# Your assignment
Up to and including the line with "N_BUCKETS = 32", please set down the entries below exactly, starting from the first line.

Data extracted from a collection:
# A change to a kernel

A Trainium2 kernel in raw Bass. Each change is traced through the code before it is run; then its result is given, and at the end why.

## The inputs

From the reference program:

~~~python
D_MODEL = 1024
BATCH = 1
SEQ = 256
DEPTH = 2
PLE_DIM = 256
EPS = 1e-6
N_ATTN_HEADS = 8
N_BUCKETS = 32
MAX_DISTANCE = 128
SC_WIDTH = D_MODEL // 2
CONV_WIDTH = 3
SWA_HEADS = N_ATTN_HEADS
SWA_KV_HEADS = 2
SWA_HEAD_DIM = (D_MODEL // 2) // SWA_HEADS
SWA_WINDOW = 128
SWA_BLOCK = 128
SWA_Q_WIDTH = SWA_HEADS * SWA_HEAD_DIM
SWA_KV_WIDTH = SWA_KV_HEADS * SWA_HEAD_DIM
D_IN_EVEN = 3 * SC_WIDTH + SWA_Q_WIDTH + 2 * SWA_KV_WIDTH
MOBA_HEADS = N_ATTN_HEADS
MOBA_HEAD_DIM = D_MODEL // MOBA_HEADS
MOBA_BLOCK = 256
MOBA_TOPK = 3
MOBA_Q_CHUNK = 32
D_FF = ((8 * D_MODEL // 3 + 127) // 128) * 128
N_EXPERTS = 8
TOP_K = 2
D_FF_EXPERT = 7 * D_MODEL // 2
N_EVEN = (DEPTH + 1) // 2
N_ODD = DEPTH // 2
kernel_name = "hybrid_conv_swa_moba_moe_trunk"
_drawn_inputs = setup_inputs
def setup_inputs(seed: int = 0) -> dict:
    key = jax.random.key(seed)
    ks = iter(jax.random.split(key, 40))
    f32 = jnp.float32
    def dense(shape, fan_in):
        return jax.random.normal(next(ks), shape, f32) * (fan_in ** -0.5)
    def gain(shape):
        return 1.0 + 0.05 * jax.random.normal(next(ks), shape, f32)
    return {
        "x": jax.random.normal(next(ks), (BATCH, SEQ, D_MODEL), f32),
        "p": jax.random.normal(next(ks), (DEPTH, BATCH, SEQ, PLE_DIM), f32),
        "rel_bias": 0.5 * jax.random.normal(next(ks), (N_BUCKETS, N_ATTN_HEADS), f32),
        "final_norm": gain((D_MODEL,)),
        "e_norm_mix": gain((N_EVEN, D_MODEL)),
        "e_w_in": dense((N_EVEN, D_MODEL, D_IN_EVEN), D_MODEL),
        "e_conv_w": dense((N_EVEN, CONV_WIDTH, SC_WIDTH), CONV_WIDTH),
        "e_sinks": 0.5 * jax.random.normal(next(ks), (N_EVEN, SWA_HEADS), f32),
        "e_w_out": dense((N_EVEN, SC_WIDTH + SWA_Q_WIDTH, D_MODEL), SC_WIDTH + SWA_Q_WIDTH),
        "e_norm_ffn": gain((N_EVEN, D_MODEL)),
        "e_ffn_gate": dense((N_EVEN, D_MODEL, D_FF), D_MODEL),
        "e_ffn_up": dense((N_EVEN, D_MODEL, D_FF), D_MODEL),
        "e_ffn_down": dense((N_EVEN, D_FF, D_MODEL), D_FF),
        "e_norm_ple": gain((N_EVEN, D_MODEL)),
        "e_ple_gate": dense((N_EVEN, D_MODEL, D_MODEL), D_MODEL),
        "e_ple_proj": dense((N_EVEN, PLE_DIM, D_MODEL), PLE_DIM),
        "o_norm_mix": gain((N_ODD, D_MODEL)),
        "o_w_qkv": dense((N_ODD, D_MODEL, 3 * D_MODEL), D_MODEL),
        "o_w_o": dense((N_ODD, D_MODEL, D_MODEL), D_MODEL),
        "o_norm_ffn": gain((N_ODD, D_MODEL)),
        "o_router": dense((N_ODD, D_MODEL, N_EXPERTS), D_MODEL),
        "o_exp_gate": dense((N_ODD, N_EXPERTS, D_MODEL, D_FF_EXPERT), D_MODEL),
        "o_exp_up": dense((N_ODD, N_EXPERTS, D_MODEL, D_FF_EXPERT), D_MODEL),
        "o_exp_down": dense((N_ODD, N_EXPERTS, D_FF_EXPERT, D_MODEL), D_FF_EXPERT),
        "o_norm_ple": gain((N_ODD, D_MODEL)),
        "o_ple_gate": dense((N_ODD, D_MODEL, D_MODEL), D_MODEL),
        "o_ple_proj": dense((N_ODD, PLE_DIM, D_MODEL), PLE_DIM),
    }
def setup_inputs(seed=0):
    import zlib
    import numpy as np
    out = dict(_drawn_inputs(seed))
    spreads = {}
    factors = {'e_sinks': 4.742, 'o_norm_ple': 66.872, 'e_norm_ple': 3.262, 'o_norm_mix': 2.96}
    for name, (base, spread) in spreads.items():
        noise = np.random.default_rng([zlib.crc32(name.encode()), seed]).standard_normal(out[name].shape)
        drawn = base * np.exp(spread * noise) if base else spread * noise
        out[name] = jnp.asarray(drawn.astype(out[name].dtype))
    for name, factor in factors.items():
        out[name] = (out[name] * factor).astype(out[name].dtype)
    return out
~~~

# Result
# A change to a kernel

A Trainium2 kernel in raw Bass. Each change is traced through the code before it is run; then its result is given, and at the end why.

## The inputs

From the reference program:

~~~python
D_MODEL = 1024
BATCH = 1
SEQ = 256
DEPTH = 2
PLE_DIM = 256
EPS = 1e-6
N_ATTN_HEADS = 8
N_BUCKETS = 32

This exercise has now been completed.